● EXERCISE AIM: Sift the material for lines containing "start", and return them.

● DATA FOR THIS EXERCISE:
>>>>>
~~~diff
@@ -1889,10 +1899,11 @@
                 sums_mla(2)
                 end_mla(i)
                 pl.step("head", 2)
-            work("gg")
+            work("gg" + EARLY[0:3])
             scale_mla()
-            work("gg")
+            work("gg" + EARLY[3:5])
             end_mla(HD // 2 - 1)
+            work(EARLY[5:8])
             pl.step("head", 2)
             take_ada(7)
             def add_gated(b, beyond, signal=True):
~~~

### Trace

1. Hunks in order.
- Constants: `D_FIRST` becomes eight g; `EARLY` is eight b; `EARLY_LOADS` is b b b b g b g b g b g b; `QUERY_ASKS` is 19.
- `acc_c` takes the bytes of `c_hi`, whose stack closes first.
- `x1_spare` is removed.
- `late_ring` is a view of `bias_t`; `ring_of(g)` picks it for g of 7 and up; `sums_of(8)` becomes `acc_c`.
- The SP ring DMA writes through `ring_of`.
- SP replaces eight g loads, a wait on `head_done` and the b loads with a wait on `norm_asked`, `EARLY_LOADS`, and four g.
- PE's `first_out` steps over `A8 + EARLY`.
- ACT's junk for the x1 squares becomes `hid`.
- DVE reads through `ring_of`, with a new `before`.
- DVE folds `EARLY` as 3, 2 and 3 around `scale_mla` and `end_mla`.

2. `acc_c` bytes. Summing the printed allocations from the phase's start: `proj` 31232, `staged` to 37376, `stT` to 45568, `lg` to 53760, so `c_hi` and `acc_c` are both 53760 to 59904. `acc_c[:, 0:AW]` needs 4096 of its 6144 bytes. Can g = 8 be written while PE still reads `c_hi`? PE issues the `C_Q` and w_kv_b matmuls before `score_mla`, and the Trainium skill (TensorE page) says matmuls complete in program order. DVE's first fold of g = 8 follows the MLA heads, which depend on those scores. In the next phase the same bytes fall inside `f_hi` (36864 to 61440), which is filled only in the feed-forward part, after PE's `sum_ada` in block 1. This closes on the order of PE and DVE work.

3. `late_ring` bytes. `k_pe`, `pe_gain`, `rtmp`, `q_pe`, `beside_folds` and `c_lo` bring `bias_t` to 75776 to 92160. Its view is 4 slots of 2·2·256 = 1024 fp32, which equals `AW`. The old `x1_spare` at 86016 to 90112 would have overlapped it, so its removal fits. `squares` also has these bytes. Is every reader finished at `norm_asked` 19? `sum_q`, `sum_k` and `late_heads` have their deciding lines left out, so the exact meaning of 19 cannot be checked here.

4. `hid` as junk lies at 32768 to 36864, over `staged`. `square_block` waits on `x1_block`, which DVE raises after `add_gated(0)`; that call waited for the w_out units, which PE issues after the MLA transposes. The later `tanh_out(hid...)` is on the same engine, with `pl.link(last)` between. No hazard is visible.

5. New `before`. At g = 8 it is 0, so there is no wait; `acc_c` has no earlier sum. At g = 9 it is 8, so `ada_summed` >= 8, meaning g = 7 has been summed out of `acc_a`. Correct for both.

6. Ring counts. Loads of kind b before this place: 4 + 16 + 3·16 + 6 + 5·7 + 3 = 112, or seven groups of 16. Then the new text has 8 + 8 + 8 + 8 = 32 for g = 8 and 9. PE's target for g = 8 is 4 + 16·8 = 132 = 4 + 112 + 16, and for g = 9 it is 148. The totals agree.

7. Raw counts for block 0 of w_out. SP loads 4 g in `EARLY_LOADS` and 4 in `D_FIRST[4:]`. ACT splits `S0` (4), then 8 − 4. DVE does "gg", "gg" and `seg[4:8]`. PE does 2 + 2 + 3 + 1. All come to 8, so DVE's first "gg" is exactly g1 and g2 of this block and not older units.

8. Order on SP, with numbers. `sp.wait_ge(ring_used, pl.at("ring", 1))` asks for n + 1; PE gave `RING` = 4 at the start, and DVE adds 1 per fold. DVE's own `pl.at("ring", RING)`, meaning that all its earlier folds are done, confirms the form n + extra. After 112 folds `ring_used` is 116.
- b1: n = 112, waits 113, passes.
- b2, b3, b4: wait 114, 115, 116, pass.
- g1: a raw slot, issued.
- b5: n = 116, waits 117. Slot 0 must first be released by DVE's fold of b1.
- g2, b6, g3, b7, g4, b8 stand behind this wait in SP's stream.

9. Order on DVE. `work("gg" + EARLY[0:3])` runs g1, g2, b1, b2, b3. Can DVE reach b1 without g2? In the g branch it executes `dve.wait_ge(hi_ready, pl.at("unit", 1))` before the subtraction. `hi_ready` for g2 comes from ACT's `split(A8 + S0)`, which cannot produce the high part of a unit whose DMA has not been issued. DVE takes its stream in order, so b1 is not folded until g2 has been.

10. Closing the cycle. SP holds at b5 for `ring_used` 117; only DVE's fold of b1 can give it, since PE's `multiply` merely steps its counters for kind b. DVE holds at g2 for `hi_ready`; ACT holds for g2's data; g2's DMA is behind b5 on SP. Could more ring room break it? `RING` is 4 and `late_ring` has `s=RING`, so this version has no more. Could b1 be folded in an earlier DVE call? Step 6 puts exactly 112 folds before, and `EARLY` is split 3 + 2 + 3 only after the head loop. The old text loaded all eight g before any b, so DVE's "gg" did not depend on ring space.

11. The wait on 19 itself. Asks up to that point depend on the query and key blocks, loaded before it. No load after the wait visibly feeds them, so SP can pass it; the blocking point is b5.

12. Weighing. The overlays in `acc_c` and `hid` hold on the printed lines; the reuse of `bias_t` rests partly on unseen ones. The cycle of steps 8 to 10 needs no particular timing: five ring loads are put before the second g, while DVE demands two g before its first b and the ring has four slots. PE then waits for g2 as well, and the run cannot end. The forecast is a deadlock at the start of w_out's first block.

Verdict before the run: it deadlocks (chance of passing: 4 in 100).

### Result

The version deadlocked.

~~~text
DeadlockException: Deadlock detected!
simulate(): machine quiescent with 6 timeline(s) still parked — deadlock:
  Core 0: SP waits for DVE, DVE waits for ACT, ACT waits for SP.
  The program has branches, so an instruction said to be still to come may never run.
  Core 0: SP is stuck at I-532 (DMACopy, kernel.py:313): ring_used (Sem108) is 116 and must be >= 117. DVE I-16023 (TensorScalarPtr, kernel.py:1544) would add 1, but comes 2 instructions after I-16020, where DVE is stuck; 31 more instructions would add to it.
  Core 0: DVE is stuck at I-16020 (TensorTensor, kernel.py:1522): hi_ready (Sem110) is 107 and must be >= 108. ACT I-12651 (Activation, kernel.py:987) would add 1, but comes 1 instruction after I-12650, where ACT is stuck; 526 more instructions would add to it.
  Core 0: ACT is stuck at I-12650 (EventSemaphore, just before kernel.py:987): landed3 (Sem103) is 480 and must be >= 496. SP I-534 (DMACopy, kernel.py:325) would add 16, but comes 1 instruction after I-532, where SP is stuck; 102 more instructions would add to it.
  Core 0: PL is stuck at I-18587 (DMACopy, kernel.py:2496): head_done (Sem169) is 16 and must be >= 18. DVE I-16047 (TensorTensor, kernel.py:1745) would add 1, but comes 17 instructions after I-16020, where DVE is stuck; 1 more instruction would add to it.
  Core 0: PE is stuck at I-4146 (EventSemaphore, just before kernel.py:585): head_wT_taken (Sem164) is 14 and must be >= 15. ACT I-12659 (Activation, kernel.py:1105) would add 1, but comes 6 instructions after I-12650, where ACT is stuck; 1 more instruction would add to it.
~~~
<<<<<
● YOUR SOLUTION:
2. `acc_c` bytes. Summing the printed allocations from the phase's start: `proj` 31232, `staged` to 37376, `stT` to 45568, `lg` to 53760, so `c_hi` and `acc_c` are both 53760 to 59904. `acc_c[:, 0:AW]` needs 4096 of its 6144 bytes. Can g = 8 be written while PE still reads `c_hi`? PE issues the `C_Q` and w_kv_b matmuls before `score_mla`, and the Trainium skill (TensorE page) says matmuls complete in program order. DVE's first fold of g = 8 follows the MLA heads, which depend on those scores. In the next phase the same bytes fall inside `f_hi` (36864 to 61440), which is filled only in the feed-forward part, after PE's `sum_ada` in block 1. This closes on the order of PE and DVE work.
8. Order on SP, with numbers. `sp.wait_ge(ring_used, pl.at("ring", 1))` asks for n + 1; PE gave `RING` = 4 at the start, and DVE adds 1 per fold. DVE's own `pl.at("ring", RING)`, meaning that all its earlier folds are done, confirms the form n + extra. After 112 folds `ring_used` is 116.
12. Weighing. The overlays in `acc_c` and `hid` hold on the printed lines; the reuse of `bias_t` rests partly on unseen ones. The cycle of steps 8 to 10 needs no particular timing: five ring loads are put before the second g, while DVE demands two g before its first b and the ring has four slots. PE then waits for g2 as well, and the run cannot end. The forecast is a deadlock at the start of w_out's first block.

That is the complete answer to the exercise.